§ **Data provided**
*** Block opens ***
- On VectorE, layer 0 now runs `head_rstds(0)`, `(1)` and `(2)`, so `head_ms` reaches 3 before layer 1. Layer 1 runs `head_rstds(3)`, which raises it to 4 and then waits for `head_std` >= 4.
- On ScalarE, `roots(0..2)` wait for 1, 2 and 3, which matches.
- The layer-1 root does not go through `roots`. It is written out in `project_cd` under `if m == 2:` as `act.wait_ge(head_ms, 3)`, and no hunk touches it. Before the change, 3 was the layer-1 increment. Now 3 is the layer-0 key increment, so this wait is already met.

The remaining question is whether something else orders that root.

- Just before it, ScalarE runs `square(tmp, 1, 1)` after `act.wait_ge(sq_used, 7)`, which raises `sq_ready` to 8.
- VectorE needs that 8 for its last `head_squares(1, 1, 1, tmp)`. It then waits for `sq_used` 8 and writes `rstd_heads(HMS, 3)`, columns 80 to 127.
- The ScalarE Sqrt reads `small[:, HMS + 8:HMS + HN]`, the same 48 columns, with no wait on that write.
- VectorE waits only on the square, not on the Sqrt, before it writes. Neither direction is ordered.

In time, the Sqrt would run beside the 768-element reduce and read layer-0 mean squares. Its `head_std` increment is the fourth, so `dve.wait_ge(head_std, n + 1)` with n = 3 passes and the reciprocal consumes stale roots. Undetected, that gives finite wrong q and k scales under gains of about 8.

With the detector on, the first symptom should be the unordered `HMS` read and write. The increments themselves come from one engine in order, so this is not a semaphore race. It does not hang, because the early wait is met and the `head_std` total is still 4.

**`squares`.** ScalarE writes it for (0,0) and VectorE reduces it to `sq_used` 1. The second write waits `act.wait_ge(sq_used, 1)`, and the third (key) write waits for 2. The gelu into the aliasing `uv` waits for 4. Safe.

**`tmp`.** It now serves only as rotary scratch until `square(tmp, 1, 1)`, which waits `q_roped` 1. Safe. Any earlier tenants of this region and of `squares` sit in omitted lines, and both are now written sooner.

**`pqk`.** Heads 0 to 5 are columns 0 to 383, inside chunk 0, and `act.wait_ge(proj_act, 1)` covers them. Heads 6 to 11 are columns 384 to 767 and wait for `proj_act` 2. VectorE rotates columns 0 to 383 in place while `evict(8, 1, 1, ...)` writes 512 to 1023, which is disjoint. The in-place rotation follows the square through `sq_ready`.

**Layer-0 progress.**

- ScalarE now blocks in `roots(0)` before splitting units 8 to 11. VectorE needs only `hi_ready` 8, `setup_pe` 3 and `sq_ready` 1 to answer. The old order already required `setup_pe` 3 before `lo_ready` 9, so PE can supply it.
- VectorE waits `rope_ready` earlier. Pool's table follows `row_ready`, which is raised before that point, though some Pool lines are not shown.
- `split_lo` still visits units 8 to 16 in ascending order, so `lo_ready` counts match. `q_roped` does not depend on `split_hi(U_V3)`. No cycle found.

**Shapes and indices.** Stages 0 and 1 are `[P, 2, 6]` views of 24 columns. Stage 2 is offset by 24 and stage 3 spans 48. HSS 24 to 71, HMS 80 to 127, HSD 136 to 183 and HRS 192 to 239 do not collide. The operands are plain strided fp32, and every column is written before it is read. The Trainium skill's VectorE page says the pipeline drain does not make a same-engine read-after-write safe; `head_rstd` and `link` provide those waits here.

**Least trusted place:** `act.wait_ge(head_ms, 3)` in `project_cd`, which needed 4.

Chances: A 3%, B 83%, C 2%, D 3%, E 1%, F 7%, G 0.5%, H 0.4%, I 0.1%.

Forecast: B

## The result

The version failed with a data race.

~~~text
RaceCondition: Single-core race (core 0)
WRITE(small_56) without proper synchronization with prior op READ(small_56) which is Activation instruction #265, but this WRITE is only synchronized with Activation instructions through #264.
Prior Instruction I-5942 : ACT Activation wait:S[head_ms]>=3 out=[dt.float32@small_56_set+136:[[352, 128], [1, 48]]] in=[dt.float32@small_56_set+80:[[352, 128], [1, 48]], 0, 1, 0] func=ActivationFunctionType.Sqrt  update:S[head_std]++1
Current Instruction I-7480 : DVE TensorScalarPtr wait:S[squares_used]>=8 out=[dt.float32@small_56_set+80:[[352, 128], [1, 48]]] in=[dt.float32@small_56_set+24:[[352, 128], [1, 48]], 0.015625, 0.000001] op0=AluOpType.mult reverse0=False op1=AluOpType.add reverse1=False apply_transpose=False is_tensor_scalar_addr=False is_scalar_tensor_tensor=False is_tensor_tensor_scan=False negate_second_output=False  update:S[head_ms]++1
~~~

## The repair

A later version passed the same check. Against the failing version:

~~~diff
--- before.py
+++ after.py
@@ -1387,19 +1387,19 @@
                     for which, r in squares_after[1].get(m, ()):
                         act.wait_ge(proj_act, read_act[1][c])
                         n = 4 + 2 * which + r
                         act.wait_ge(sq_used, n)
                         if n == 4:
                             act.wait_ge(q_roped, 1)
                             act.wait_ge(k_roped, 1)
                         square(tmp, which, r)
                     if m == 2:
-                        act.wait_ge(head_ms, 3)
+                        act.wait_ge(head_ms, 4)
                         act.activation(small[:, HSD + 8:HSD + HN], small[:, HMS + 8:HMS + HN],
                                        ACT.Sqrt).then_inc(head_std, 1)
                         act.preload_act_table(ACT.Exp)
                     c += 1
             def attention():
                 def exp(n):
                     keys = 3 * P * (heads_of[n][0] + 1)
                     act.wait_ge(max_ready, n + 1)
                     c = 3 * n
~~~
*** Block closes ***
§ **Required work**
Only lines of the material that contain the word "place" belong in the answer; copy each one.

§ **The completed task**
**`pqk`.** Heads 0 to 5 are columns 0 to 383, inside chunk 0, and `act.wait_ge(proj_act, 1)` covers them. Heads 6 to 11 are columns 384 to 767 and wait for `proj_act` 2. VectorE rotates columns 0 to 383 in place while `evict(8, 1, 1, ...)` writes 512 to 1023, which is disjoint. The in-place rotation follows the square through `sq_ready`.
**Least trusted place:** `act.wait_ge(head_ms, 3)` in `project_cd`, which needed 4.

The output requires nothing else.